TASK DESCRIPTION —
Below are some records. Return exactly the lines from the one with "nc.tensor.transpose(ps[0:HHID, 5, 0:4" to the one with "in range(DEPTH, 2", and nothing else.

Items from a dataset —
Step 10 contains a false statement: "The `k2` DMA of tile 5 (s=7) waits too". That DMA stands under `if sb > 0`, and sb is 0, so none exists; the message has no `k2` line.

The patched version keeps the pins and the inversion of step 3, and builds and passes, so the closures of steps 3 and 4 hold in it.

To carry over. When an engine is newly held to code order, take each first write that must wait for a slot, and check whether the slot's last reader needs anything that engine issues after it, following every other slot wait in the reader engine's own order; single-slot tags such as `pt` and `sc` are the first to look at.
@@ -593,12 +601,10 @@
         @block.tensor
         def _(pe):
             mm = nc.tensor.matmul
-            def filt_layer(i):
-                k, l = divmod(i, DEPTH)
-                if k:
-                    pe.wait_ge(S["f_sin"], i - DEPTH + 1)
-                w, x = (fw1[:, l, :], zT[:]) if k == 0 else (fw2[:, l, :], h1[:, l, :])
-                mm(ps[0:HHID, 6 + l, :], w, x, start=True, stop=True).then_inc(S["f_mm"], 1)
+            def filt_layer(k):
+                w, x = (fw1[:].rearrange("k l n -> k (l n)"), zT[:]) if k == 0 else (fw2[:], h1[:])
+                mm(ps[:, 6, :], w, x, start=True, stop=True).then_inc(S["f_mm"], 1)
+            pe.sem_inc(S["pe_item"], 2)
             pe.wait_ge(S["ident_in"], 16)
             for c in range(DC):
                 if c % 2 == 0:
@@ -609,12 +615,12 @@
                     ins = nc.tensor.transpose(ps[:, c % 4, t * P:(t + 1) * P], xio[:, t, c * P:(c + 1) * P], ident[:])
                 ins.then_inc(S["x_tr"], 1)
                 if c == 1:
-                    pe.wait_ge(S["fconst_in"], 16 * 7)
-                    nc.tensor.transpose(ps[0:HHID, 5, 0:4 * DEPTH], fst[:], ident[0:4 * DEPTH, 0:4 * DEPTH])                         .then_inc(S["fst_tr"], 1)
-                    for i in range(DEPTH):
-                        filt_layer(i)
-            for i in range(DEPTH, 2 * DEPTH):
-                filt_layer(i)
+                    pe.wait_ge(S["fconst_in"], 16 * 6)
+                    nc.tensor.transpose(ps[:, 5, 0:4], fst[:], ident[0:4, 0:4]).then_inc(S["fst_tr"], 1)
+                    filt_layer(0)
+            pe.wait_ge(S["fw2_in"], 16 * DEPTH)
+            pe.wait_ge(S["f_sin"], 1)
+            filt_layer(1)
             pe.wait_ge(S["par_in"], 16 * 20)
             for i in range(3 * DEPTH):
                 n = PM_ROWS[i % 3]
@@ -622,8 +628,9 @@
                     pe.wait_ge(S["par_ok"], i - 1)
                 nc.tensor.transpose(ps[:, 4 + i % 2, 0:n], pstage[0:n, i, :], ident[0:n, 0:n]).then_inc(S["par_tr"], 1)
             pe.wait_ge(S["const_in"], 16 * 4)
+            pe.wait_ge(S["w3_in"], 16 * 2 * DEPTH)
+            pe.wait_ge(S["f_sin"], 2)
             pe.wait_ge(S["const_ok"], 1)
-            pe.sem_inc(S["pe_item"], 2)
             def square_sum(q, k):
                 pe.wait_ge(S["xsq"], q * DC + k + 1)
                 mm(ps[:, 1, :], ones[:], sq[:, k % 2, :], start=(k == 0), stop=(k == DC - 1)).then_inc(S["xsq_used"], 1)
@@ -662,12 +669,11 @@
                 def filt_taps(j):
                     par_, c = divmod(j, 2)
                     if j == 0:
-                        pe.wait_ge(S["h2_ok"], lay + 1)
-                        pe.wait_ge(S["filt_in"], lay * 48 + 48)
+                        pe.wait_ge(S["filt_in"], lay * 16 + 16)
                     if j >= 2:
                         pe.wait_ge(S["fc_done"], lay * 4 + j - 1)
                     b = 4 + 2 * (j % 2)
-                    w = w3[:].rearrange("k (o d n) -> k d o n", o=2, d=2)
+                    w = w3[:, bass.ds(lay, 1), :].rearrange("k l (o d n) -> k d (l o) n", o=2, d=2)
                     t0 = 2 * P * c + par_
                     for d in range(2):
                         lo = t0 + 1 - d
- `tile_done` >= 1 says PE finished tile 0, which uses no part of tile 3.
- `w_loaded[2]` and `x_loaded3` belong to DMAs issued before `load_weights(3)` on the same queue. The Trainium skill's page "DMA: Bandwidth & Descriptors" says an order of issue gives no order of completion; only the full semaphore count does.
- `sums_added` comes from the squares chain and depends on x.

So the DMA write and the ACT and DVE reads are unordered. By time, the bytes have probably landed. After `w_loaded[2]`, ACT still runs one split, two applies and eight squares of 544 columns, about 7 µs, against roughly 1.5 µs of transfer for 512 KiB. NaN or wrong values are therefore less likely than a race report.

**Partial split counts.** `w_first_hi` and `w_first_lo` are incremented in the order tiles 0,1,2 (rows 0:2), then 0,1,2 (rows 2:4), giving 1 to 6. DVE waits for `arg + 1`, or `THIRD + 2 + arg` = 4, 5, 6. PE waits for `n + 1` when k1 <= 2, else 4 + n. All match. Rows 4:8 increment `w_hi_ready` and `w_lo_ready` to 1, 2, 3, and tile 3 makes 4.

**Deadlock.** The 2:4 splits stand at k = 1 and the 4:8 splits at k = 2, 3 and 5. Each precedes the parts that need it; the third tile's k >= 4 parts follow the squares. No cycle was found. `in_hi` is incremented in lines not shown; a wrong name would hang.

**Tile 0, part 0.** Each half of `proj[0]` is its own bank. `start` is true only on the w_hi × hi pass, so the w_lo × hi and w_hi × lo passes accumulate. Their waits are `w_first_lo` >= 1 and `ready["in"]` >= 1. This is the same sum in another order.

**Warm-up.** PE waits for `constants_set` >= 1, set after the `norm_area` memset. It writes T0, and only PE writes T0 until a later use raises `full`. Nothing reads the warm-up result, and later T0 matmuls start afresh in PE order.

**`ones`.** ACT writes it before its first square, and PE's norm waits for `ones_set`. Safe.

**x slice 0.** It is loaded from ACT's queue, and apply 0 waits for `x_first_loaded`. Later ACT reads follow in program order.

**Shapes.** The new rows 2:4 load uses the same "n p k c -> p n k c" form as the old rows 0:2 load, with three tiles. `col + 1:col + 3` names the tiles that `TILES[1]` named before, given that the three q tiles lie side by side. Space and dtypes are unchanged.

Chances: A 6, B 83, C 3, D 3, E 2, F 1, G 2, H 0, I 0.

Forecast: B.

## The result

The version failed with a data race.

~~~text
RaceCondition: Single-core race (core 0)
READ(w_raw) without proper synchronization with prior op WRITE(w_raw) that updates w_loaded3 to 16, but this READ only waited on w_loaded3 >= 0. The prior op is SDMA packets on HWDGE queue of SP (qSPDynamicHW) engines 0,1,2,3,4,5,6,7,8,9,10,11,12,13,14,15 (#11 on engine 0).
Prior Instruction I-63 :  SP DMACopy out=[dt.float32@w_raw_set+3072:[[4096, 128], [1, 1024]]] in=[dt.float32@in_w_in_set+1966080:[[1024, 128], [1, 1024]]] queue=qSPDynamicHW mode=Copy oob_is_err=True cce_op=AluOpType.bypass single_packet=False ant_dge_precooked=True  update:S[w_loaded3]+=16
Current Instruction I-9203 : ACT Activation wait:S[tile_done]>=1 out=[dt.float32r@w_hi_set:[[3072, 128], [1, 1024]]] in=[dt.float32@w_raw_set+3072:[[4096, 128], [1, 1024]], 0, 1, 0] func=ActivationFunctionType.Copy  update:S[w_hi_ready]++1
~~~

RESPONSE BELOW —
-                    nc.tensor.transpose(ps[0:HHID, 5, 0:4 * DEPTH], fst[:], ident[0:4 * DEPTH, 0:4 * DEPTH])                         .then_inc(S["fst_tr"], 1)
-                    for i in range(DEPTH):
-                        filt_layer(i)
-            for i in range(DEPTH, 2 * DEPTH):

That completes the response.